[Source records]

=== Section Start ===

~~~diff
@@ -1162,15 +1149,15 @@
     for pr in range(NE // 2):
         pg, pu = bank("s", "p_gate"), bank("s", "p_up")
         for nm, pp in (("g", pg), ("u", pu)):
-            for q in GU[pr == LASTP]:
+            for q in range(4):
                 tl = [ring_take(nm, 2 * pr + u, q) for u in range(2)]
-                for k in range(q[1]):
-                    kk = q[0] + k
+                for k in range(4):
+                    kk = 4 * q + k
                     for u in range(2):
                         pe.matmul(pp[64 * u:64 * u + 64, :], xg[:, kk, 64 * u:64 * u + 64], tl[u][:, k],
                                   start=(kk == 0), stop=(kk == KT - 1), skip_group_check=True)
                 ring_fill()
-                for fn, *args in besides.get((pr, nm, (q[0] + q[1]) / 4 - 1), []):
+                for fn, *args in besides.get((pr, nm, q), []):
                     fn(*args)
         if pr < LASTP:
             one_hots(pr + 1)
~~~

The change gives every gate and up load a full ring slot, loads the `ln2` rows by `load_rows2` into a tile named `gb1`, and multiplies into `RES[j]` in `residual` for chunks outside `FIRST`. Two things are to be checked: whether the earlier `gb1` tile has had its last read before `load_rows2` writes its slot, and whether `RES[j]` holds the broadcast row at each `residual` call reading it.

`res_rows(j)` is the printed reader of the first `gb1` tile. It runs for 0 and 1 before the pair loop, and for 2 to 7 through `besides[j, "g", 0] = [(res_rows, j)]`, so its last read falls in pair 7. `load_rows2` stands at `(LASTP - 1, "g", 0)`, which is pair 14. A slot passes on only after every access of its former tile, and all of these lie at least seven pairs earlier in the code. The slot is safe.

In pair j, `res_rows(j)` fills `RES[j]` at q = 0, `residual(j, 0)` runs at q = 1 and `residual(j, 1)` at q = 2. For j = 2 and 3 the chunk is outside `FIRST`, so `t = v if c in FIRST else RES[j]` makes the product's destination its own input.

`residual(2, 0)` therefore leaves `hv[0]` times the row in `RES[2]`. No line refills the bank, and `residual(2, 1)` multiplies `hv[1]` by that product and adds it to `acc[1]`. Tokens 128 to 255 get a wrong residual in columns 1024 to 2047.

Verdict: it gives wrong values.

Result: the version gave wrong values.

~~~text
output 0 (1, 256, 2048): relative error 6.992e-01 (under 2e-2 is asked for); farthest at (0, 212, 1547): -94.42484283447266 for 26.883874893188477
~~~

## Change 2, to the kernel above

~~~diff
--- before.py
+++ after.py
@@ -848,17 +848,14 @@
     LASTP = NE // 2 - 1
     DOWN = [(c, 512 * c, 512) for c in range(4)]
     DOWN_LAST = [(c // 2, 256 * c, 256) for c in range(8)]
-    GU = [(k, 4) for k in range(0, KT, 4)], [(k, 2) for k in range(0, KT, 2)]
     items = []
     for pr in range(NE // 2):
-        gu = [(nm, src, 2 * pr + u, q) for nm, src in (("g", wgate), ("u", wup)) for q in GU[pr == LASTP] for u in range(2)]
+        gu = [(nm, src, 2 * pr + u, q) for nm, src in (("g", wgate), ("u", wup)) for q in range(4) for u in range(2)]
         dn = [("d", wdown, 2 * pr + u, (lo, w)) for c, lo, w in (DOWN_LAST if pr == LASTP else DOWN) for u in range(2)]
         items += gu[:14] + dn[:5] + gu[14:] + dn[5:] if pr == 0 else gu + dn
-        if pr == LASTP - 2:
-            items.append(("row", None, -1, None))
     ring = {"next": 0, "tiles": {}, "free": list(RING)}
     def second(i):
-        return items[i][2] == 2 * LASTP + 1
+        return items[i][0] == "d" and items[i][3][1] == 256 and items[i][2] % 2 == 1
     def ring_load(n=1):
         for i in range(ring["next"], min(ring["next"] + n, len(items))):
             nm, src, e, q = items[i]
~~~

=== Section End ===

• [WHAT THE EXERCISE ASKS]
Where a line contains "Verdict: it gives wrong values.", begin there and output each line through the end of the data above, exactly; give no other lines.

• [EXERCISE OUTPUT]
Verdict: it gives wrong values.

Result: the version gave wrong values.

~~~text
output 0 (1, 256, 2048): relative error 6.992e-01 (under 2e-2 is asked for); farthest at (0, 212, 1547): -94.42484283447266 for 26.883874893188477
~~~

## Change 2, to the kernel above

~~~diff
--- before.py
+++ after.py
@@ -848,17 +848,14 @@
     LASTP = NE // 2 - 1
     DOWN = [(c, 512 * c, 512) for c in range(4)]
     DOWN_LAST = [(c // 2, 256 * c, 256) for c in range(8)]
-    GU = [(k, 4) for k in range(0, KT, 4)], [(k, 2) for k in range(0, KT, 2)]
     items = []
     for pr in range(NE // 2):
-        gu = [(nm, src, 2 * pr + u, q) for nm, src in (("g", wgate), ("u", wup)) for q in GU[pr == LASTP] for u in range(2)]
+        gu = [(nm, src, 2 * pr + u, q) for nm, src in (("g", wgate), ("u", wup)) for q in range(4) for u in range(2)]
         dn = [("d", wdown, 2 * pr + u, (lo, w)) for c, lo, w in (DOWN_LAST if pr == LASTP else DOWN) for u in range(2)]
         items += gu[:14] + dn[:5] + gu[14:] + dn[5:] if pr == 0 else gu + dn
-        if pr == LASTP - 2:
-            items.append(("row", None, -1, None))
     ring = {"next": 0, "tiles": {}, "free": list(RING)}
     def second(i):
-        return items[i][2] == 2 * LASTP + 1
+        return items[i][0] == "d" and items[i][3][1] == 256 and items[i][2] % 2 == 1
     def ring_load(n=1):
         for i in range(ring["next"], min(ring["next"] + n, len(items))):
             nm, src, e, q = items[i]
~~~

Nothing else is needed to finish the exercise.